**What is needed:**
Taking the entries below from the top, restate each line exactly and end with the line containing "x_at, [128, 2072], F32)".

....

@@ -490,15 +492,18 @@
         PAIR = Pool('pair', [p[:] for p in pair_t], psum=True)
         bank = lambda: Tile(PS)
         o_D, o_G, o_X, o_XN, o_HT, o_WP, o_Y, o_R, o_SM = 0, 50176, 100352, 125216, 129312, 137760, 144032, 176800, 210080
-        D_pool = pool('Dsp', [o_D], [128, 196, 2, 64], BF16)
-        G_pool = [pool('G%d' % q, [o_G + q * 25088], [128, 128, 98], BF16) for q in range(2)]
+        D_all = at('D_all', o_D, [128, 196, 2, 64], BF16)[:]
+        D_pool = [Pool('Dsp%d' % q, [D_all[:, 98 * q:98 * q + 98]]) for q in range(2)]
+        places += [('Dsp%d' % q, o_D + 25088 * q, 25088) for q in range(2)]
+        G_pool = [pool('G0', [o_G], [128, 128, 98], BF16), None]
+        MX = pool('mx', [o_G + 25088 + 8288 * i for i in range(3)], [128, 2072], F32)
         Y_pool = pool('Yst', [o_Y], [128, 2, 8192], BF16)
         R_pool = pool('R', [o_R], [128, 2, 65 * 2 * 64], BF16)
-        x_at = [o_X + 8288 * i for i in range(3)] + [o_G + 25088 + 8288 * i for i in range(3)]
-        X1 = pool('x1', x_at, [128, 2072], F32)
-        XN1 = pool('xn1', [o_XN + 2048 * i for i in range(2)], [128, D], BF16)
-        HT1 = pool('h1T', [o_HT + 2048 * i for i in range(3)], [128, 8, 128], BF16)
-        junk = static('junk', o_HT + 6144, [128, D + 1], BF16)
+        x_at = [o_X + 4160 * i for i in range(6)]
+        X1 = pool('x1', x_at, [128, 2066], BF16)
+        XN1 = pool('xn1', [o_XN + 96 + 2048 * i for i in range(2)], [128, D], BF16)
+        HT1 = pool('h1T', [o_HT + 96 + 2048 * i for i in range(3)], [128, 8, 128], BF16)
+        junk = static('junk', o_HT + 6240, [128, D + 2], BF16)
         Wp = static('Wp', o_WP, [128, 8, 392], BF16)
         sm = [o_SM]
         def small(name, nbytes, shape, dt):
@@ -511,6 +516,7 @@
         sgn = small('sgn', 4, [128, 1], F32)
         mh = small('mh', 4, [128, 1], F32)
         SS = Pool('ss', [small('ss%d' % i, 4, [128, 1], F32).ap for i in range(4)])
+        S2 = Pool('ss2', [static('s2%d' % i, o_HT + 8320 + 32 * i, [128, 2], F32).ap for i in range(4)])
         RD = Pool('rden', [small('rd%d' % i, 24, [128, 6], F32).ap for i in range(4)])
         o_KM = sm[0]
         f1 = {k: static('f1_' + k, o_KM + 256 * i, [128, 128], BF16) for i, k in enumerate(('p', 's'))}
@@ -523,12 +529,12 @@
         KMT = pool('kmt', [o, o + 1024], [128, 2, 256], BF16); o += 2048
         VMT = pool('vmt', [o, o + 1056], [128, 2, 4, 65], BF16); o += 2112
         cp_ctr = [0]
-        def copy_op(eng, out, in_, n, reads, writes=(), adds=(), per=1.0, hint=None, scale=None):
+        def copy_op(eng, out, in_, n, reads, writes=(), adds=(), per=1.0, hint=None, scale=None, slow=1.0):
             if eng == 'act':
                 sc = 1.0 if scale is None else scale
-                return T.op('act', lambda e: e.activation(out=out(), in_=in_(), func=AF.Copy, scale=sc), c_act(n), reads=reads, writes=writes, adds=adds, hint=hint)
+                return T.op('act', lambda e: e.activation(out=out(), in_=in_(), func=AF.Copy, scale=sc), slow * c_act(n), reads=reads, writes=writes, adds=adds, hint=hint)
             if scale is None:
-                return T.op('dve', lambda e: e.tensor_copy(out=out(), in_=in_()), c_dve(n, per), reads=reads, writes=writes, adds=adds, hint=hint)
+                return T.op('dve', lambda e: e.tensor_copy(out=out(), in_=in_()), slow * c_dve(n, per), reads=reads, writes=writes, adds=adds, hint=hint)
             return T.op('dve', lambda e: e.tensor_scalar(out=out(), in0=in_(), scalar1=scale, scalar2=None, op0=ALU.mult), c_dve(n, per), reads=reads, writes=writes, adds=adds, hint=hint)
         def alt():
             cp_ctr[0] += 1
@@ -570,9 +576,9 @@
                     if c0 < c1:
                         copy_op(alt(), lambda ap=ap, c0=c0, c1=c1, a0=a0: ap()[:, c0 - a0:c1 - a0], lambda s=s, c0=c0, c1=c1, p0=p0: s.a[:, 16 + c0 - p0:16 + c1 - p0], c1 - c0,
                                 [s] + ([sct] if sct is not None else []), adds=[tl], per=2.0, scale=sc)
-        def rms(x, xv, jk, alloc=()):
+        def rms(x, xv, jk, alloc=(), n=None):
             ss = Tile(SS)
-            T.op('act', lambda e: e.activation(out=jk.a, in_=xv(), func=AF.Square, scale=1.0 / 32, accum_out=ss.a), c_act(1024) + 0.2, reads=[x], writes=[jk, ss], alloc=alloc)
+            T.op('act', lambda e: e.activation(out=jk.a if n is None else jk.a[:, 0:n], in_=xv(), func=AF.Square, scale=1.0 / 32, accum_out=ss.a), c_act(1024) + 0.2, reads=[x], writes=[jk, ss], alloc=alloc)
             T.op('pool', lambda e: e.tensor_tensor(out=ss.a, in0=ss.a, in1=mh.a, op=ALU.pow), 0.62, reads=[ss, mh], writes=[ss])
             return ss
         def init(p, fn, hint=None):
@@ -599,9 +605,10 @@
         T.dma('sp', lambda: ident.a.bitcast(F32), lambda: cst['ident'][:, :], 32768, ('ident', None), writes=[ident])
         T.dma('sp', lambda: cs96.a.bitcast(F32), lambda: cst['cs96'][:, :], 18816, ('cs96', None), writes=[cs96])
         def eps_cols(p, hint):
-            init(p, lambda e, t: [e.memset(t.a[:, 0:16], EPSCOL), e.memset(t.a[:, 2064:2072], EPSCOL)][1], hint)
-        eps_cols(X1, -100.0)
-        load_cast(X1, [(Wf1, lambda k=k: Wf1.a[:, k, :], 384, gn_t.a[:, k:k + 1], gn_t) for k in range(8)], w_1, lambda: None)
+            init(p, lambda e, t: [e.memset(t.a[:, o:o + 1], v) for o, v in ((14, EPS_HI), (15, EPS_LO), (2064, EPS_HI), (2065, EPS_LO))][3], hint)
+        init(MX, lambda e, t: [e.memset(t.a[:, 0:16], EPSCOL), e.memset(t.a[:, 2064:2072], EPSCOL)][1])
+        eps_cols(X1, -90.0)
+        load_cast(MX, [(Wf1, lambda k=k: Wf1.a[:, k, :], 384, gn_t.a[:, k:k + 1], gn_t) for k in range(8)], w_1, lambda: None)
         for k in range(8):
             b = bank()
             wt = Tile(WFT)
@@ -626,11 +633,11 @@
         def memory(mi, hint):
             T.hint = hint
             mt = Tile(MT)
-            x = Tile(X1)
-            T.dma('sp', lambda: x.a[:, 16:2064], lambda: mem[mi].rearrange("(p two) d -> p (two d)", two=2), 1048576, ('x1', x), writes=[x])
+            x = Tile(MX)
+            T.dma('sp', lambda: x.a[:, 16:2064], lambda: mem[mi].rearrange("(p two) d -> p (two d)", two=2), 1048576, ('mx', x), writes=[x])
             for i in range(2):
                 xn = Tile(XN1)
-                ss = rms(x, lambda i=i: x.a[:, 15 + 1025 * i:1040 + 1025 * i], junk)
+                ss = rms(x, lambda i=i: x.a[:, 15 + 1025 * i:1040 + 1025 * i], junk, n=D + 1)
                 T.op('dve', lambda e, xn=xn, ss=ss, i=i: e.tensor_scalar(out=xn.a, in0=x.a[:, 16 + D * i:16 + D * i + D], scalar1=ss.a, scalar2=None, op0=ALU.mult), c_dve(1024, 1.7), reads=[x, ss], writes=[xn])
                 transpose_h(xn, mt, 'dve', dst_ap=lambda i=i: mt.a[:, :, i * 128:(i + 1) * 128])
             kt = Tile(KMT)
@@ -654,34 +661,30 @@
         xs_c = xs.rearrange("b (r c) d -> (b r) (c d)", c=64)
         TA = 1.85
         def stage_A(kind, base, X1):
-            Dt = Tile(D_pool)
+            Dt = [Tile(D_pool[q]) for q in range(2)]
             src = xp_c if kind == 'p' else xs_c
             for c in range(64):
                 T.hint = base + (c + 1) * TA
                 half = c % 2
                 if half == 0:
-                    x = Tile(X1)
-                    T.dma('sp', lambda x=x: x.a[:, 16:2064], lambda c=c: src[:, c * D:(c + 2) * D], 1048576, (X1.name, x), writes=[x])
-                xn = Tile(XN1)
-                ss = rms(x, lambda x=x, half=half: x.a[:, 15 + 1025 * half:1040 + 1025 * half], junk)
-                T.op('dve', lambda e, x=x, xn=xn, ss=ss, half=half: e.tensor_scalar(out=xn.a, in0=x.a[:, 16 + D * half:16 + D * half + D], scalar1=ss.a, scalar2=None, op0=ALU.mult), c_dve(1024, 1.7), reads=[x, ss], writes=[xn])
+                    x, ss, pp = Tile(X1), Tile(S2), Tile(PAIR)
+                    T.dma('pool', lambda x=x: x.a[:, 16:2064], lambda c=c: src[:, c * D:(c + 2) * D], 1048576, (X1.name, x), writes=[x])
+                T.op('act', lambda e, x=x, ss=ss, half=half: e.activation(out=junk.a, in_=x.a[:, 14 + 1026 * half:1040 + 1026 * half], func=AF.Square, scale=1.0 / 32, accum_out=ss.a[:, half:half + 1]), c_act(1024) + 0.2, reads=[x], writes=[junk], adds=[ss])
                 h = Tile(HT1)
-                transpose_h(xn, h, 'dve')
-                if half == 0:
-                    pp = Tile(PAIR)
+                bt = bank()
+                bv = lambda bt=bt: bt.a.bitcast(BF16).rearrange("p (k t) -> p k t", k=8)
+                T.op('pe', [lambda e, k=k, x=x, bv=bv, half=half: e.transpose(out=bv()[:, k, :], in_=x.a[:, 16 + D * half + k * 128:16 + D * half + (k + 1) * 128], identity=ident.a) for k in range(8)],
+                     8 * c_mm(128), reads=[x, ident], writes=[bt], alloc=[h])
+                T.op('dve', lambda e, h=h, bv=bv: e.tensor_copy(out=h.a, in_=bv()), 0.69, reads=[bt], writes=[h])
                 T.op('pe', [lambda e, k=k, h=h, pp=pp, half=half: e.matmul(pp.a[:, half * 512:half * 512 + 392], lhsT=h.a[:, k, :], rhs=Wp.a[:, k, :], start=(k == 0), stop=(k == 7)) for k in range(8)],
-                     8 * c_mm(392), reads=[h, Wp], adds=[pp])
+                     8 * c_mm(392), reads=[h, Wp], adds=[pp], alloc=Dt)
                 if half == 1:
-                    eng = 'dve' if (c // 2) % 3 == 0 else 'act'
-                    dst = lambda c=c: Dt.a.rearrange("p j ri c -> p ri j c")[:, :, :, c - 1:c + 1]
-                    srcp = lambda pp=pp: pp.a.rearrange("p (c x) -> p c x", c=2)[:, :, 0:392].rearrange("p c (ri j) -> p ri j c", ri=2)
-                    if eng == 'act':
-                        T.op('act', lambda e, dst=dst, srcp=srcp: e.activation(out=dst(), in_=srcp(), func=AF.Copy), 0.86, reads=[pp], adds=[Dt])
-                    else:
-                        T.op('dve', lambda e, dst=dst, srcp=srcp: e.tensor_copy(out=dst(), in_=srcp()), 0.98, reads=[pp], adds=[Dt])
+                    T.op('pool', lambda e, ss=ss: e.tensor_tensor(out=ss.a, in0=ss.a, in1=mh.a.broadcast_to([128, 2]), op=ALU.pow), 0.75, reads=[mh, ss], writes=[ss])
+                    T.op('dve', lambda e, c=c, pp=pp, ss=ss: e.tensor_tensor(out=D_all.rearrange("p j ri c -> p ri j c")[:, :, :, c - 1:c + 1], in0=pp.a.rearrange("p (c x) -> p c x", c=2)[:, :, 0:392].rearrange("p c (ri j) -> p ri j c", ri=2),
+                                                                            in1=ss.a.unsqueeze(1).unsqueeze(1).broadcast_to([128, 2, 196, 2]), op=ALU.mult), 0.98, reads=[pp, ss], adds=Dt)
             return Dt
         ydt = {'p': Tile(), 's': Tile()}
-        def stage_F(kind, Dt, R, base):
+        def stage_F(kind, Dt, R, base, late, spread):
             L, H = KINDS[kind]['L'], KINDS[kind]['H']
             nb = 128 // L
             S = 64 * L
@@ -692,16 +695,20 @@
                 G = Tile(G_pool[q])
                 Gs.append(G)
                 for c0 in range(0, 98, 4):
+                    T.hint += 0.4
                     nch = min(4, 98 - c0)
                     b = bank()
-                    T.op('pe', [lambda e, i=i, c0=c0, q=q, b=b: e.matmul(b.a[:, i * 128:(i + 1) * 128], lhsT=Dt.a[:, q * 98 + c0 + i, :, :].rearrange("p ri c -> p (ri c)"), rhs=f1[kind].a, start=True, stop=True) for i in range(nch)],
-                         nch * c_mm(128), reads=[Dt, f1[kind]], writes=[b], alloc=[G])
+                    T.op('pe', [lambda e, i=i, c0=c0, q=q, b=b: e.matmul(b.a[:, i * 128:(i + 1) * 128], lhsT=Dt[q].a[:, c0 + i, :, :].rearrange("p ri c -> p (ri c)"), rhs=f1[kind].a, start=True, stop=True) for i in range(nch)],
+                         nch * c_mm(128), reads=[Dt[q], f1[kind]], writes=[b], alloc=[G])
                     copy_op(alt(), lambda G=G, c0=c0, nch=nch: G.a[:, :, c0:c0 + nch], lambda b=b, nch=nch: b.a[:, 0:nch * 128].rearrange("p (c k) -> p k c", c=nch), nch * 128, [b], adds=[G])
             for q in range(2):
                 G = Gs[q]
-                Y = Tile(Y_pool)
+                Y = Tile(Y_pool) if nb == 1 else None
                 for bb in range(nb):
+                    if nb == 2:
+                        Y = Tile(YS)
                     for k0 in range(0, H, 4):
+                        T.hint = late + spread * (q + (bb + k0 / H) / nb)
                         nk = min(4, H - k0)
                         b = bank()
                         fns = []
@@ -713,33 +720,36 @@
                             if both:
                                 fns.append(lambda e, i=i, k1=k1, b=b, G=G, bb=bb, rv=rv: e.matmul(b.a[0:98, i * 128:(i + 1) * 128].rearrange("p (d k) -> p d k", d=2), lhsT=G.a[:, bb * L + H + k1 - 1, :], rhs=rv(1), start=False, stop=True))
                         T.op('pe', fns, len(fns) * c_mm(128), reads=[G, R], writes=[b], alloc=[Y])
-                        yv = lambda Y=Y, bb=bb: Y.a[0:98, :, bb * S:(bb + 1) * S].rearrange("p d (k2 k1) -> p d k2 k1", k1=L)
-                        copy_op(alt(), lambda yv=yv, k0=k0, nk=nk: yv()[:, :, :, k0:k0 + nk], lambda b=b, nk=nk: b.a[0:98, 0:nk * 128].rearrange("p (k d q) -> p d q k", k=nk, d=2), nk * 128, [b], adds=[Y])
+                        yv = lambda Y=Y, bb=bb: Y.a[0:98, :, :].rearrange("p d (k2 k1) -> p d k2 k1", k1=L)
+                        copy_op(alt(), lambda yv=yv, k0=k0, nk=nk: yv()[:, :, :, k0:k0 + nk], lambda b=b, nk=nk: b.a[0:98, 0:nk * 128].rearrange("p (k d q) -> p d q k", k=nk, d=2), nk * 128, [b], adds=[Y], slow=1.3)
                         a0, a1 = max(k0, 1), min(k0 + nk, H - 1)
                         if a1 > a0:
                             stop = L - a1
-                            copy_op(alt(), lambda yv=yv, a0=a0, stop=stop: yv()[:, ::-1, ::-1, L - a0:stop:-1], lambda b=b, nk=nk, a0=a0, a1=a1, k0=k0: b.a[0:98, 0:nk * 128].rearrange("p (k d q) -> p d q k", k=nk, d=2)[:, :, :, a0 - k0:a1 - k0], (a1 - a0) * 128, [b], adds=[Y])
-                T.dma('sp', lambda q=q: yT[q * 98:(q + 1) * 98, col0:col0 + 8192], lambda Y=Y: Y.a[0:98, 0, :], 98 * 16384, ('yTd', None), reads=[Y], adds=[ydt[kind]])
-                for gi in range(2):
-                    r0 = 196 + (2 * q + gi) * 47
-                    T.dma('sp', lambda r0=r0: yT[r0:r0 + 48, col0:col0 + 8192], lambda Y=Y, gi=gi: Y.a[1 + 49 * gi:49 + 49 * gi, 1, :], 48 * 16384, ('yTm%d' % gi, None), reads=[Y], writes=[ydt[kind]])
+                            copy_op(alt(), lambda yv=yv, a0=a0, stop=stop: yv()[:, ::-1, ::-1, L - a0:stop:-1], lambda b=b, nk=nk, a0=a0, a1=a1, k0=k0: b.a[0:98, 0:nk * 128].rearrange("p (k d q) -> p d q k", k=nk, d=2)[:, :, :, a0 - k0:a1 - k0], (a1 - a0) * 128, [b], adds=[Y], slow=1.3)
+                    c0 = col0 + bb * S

....

**Written response:**
@@ -490,15 +492,18 @@
         PAIR = Pool('pair', [p[:] for p in pair_t], psum=True)
         bank = lambda: Tile(PS)
         o_D, o_G, o_X, o_XN, o_HT, o_WP, o_Y, o_R, o_SM = 0, 50176, 100352, 125216, 129312, 137760, 144032, 176800, 210080
-        D_pool = pool('Dsp', [o_D], [128, 196, 2, 64], BF16)
-        G_pool = [pool('G%d' % q, [o_G + q * 25088], [128, 128, 98], BF16) for q in range(2)]
+        D_all = at('D_all', o_D, [128, 196, 2, 64], BF16)[:]
+        D_pool = [Pool('Dsp%d' % q, [D_all[:, 98 * q:98 * q + 98]]) for q in range(2)]
+        places += [('Dsp%d' % q, o_D + 25088 * q, 25088) for q in range(2)]
+        G_pool = [pool('G0', [o_G], [128, 128, 98], BF16), None]
+        MX = pool('mx', [o_G + 25088 + 8288 * i for i in range(3)], [128, 2072], F32)
         Y_pool = pool('Yst', [o_Y], [128, 2, 8192], BF16)
         R_pool = pool('R', [o_R], [128, 2, 65 * 2 * 64], BF16)
-        x_at = [o_X + 8288 * i for i in range(3)] + [o_G + 25088 + 8288 * i for i in range(3)]
-        X1 = pool('x1', x_at, [128, 2072], F32)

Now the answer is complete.